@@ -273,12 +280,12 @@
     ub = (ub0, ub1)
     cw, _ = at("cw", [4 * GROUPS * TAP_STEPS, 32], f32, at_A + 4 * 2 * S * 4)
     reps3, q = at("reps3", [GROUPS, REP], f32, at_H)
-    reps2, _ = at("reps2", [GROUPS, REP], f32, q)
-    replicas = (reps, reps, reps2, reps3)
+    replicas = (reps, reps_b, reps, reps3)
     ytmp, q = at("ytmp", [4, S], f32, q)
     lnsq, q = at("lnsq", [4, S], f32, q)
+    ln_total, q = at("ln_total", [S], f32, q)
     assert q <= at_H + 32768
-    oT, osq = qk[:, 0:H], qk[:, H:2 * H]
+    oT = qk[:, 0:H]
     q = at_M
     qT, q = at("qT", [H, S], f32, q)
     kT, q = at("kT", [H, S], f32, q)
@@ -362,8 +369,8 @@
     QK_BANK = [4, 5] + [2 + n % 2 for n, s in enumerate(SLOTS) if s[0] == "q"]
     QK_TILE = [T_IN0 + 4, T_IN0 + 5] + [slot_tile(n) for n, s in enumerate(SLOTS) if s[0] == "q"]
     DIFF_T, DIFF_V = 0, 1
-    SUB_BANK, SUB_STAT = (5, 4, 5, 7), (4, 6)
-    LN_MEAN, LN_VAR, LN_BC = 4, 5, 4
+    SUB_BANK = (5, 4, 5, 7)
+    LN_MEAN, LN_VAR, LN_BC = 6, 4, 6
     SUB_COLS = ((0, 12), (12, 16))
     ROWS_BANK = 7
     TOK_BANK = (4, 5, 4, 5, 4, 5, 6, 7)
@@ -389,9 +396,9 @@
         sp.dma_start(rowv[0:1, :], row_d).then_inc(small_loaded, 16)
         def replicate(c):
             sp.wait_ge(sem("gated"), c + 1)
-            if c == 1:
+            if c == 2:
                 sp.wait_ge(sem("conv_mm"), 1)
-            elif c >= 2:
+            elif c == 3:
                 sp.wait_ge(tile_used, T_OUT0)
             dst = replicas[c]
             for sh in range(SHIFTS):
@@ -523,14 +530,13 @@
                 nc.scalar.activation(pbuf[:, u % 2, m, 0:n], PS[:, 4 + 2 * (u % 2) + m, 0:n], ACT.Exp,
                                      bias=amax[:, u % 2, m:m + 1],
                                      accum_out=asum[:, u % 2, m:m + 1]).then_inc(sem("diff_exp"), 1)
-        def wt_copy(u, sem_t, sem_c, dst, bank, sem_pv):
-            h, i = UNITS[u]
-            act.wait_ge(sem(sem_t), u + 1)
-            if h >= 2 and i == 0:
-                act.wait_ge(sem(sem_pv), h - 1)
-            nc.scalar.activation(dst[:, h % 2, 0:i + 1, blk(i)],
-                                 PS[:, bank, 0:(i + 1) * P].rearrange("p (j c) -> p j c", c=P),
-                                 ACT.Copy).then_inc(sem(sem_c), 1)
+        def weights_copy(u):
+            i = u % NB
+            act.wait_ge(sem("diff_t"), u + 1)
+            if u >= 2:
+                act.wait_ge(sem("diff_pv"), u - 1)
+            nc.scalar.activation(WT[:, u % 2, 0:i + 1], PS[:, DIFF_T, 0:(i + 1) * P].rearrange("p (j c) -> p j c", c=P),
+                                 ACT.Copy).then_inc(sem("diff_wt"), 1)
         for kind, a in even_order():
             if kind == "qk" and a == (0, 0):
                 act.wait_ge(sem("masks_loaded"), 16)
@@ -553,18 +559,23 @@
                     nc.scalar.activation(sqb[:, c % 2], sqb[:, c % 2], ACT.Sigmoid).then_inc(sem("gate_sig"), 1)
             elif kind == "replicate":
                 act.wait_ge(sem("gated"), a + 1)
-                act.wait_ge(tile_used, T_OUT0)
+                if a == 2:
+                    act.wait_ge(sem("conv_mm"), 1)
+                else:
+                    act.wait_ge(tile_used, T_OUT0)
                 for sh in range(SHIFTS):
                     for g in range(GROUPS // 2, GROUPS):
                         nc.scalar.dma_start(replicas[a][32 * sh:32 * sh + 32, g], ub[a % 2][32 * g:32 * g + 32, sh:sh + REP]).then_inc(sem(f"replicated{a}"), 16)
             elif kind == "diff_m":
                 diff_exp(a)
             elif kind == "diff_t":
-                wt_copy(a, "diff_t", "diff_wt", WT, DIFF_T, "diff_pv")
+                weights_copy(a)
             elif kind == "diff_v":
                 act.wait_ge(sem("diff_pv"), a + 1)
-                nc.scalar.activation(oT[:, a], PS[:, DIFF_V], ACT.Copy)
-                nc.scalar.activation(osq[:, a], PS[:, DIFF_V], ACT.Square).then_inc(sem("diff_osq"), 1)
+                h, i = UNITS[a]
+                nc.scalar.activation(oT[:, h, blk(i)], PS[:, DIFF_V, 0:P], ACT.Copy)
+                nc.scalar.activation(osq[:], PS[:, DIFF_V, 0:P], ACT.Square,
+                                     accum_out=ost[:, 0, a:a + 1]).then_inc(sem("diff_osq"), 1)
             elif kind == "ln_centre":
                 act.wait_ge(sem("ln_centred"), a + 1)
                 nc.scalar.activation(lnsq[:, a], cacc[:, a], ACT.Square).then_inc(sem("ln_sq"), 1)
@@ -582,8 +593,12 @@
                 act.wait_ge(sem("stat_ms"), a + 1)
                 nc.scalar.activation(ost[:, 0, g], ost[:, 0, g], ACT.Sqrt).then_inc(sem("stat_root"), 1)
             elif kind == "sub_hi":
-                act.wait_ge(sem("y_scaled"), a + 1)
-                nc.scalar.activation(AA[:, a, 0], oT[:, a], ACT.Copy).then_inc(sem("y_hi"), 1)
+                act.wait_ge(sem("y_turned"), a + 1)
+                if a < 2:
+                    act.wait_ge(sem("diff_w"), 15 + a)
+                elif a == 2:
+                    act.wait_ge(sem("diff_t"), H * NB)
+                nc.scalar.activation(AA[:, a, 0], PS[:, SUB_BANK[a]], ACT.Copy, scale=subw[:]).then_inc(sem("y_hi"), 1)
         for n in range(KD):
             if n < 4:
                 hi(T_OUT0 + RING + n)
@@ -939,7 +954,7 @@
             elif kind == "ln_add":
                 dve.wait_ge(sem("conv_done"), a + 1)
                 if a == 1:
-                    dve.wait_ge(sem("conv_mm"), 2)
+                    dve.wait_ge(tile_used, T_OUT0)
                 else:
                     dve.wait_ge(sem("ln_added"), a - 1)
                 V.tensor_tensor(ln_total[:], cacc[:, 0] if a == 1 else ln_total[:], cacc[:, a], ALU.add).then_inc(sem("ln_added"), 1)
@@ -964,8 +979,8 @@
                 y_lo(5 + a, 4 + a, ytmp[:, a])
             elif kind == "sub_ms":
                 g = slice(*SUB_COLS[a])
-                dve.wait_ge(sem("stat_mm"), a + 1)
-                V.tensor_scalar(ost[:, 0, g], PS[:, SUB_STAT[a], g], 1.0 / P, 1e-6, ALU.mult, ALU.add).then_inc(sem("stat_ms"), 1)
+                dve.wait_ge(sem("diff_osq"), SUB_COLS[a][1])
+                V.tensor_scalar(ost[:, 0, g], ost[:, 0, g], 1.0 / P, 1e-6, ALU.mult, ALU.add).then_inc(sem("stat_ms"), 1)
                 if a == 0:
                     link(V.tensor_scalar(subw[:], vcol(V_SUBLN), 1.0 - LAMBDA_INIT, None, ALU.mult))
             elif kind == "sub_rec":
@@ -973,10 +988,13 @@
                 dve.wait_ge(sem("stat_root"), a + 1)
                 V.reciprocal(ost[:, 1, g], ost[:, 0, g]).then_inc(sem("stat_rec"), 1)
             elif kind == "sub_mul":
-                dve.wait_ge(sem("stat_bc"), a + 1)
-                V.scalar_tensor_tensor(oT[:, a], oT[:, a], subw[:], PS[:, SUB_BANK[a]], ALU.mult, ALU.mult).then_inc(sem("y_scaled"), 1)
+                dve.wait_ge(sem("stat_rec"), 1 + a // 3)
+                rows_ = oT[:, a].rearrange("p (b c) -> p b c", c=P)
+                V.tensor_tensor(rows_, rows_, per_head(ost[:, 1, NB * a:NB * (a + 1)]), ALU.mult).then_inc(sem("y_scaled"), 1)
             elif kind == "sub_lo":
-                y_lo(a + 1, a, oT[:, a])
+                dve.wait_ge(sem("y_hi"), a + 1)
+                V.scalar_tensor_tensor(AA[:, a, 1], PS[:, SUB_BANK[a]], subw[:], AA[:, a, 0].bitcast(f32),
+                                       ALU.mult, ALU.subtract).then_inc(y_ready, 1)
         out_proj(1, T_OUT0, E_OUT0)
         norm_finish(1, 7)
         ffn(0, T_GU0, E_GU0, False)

• • • • •

__What to produce__
Each line from the top of the listing down to and including the one containing "accum_out=asum[:, u %" should be transcribed exactly; nothing else is to be output.

__Solution to this problem__
@@ -273,12 +280,12 @@
     ub = (ub0, ub1)
     cw, _ = at("cw", [4 * GROUPS * TAP_STEPS, 32], f32, at_A + 4 * 2 * S * 4)
     reps3, q = at("reps3", [GROUPS, REP], f32, at_H)
-    reps2, _ = at("reps2", [GROUPS, REP], f32, q)
-    replicas = (reps, reps, reps2, reps3)
+    replicas = (reps, reps_b, reps, reps3)
     ytmp, q = at("ytmp", [4, S], f32, q)
     lnsq, q = at("lnsq", [4, S], f32, q)
+    ln_total, q = at("ln_total", [S], f32, q)
     assert q <= at_H + 32768
-    oT, osq = qk[:, 0:H], qk[:, H:2 * H]
+    oT = qk[:, 0:H]
     q = at_M
     qT, q = at("qT", [H, S], f32, q)
     kT, q = at("kT", [H, S], f32, q)
@@ -362,8 +369,8 @@
     QK_BANK = [4, 5] + [2 + n % 2 for n, s in enumerate(SLOTS) if s[0] == "q"]
     QK_TILE = [T_IN0 + 4, T_IN0 + 5] + [slot_tile(n) for n, s in enumerate(SLOTS) if s[0] == "q"]
     DIFF_T, DIFF_V = 0, 1
-    SUB_BANK, SUB_STAT = (5, 4, 5, 7), (4, 6)
-    LN_MEAN, LN_VAR, LN_BC = 4, 5, 4
+    SUB_BANK = (5, 4, 5, 7)
+    LN_MEAN, LN_VAR, LN_BC = 6, 4, 6
     SUB_COLS = ((0, 12), (12, 16))
     ROWS_BANK = 7
     TOK_BANK = (4, 5, 4, 5, 4, 5, 6, 7)
@@ -389,9 +396,9 @@
         sp.dma_start(rowv[0:1, :], row_d).then_inc(small_loaded, 16)
         def replicate(c):
             sp.wait_ge(sem("gated"), c + 1)
-            if c == 1:
+            if c == 2:
                 sp.wait_ge(sem("conv_mm"), 1)
-            elif c >= 2:
+            elif c == 3:
                 sp.wait_ge(tile_used, T_OUT0)
             dst = replicas[c]
             for sh in range(SHIFTS):
@@ -523,14 +530,13 @@
                 nc.scalar.activation(pbuf[:, u % 2, m, 0:n], PS[:, 4 + 2 * (u % 2) + m, 0:n], ACT.Exp,
                                      bias=amax[:, u % 2, m:m + 1],
                                      accum_out=asum[:, u % 2, m:m + 1]).then_inc(sem("diff_exp"), 1)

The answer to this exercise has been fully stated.